Required action: Your answer should be the exact lines of the data below from the one containing "nothing is added." through the one containing "The version passed the check."; please include nothing else.

◇ ◇ ◇

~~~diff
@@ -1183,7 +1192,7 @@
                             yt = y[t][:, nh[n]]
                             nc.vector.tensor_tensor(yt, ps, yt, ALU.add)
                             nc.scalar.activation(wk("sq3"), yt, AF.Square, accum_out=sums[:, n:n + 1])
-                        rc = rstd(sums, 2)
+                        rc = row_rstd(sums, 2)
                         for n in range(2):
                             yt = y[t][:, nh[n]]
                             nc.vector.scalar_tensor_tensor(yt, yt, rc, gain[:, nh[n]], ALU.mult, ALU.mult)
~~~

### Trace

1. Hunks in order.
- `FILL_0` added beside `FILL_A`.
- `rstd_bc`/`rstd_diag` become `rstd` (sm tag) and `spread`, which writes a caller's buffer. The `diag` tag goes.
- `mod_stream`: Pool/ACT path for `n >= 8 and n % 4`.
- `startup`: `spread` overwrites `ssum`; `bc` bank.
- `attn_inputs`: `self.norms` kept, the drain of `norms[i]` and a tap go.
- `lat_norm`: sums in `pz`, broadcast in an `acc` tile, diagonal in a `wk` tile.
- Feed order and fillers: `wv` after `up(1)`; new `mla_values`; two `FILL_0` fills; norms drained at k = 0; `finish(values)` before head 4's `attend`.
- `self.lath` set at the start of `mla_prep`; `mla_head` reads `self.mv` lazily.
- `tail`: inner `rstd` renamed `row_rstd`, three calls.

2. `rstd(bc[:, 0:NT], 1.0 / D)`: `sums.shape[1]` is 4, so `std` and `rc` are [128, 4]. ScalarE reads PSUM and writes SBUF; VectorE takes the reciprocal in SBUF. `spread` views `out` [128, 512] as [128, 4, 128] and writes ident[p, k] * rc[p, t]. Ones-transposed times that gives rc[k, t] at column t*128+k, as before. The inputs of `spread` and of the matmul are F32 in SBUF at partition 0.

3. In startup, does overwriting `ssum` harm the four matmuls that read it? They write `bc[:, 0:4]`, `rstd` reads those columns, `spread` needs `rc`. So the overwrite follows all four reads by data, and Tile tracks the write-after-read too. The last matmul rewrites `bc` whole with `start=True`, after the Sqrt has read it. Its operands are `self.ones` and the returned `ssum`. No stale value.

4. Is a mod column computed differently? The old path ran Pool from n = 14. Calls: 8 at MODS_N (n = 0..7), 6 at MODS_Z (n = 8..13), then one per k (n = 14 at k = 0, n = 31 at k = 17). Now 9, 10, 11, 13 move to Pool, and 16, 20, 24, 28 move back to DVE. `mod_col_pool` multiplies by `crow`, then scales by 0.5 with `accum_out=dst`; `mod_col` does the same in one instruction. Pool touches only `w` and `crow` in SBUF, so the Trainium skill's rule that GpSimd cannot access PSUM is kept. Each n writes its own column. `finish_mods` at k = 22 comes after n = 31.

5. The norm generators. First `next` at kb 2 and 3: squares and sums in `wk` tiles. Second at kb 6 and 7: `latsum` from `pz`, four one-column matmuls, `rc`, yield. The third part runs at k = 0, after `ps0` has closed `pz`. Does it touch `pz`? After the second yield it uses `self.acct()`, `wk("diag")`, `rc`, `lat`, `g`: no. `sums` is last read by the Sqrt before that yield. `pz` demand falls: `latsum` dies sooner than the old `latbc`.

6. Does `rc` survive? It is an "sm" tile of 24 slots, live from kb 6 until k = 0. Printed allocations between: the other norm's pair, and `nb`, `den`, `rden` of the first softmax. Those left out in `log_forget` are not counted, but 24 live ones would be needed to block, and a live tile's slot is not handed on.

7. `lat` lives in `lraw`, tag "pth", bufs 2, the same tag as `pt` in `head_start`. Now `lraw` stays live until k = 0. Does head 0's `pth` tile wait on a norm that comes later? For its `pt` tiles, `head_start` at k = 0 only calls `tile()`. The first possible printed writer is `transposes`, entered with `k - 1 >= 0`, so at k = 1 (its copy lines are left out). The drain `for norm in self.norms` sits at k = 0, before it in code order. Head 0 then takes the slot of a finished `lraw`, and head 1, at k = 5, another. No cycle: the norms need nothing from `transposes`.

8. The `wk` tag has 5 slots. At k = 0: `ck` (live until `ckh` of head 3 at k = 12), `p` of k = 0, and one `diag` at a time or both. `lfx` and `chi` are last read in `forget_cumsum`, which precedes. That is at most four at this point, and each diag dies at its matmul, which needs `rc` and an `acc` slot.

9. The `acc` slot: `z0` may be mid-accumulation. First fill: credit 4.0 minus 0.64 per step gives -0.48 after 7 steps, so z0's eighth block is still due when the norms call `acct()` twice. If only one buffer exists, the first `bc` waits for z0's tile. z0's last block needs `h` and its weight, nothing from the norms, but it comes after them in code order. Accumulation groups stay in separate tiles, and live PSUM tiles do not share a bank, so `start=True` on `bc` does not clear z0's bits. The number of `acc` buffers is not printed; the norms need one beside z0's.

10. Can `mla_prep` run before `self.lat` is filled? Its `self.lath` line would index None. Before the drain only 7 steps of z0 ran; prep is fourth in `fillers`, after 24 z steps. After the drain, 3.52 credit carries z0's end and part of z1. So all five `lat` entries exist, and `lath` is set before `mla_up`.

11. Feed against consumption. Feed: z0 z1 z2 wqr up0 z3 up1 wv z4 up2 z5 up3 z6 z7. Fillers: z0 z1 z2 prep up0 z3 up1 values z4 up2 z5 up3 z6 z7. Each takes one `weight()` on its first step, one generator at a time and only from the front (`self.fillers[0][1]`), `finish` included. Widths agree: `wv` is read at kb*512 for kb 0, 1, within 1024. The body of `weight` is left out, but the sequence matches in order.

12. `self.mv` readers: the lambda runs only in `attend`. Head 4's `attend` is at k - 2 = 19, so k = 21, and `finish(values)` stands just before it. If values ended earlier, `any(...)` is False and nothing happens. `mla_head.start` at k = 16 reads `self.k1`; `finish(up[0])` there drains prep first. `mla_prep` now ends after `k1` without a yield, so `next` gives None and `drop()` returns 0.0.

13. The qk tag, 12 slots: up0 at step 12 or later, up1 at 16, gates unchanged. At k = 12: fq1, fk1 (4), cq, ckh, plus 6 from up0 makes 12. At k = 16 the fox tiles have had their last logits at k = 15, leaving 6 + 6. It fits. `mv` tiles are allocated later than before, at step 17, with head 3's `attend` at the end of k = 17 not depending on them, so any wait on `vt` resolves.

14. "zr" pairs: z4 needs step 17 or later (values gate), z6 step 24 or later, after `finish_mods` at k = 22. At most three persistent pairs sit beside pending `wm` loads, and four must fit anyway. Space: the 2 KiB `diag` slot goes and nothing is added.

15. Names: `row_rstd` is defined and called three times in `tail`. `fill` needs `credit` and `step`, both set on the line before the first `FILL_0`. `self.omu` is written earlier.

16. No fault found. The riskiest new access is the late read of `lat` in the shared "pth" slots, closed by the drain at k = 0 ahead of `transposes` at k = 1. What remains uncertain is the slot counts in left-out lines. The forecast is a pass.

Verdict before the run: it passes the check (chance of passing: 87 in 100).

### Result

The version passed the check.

◇ ◇ ◇

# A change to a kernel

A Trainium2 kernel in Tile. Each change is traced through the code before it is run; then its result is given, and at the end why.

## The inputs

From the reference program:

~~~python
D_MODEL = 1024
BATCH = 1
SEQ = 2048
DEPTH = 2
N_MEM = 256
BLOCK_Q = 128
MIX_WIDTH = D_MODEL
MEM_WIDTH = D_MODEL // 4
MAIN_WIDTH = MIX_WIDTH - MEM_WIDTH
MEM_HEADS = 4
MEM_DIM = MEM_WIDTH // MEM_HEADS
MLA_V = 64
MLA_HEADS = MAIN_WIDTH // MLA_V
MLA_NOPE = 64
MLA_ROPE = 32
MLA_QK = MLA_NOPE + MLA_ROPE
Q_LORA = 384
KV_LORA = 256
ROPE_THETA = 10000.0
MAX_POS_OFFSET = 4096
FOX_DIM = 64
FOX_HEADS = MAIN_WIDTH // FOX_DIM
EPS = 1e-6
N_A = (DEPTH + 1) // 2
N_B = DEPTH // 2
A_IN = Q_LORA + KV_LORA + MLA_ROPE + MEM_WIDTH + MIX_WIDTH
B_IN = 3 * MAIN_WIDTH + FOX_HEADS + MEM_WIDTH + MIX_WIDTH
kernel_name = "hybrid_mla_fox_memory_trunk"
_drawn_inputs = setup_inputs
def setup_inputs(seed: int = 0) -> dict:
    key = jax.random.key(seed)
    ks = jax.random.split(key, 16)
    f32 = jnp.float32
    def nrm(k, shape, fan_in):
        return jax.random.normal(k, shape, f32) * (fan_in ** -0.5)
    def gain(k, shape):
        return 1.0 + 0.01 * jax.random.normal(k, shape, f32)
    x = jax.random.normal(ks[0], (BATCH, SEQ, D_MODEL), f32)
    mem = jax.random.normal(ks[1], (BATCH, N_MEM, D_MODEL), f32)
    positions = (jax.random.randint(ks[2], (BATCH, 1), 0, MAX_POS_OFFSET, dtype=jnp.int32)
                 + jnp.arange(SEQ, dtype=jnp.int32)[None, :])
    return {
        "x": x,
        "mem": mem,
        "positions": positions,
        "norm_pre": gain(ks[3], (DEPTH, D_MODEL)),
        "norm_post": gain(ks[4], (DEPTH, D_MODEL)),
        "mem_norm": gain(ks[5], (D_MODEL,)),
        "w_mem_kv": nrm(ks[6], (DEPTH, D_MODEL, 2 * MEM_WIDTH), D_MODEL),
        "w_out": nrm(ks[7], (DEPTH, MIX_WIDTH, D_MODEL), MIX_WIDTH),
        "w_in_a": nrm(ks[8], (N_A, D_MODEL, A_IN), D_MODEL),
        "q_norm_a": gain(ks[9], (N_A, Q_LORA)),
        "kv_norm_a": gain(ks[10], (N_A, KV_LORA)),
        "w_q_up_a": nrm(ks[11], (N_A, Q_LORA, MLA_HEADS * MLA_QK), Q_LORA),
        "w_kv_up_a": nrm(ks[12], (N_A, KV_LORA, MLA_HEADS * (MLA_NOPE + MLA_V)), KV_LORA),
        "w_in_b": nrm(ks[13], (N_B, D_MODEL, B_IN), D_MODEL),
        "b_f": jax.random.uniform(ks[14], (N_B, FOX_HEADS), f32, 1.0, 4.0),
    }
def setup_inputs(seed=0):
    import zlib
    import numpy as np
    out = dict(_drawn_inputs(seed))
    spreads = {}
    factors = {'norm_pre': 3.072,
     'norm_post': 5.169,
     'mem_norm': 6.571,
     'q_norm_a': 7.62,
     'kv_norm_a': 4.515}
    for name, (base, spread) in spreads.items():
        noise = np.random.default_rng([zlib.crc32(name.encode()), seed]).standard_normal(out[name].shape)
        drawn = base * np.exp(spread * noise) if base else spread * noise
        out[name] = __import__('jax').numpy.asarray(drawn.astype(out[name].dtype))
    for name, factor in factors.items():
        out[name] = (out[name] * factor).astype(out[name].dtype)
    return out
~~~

◇ ◇ ◇

Response area:
14. "zr" pairs: z4 needs step 17 or later (values gate), z6 step 24 or later, after `finish_mods` at k = 22. At most three persistent pairs sit beside pending `wm` loads, and four must fit anyway. Space: the 2 KiB `diag` slot goes and nothing is added.

15. Names: `row_rstd` is defined and called three times in `tail`. `fill` needs `credit` and `step`, both set on the line before the first `FILL_0`. `self.omu` is written earlier.

16. No fault found. The riskiest new access is the late read of `lat` in the shared "pth" slots, closed by the drain at k = 0 ahead of `transposes` at k = 1. What remains uncertain is the slot counts in left-out lines. The forecast is a pass.

Verdict before the run: it passes the check (chance of passing: 87 in 100).

### Result

The version passed the check.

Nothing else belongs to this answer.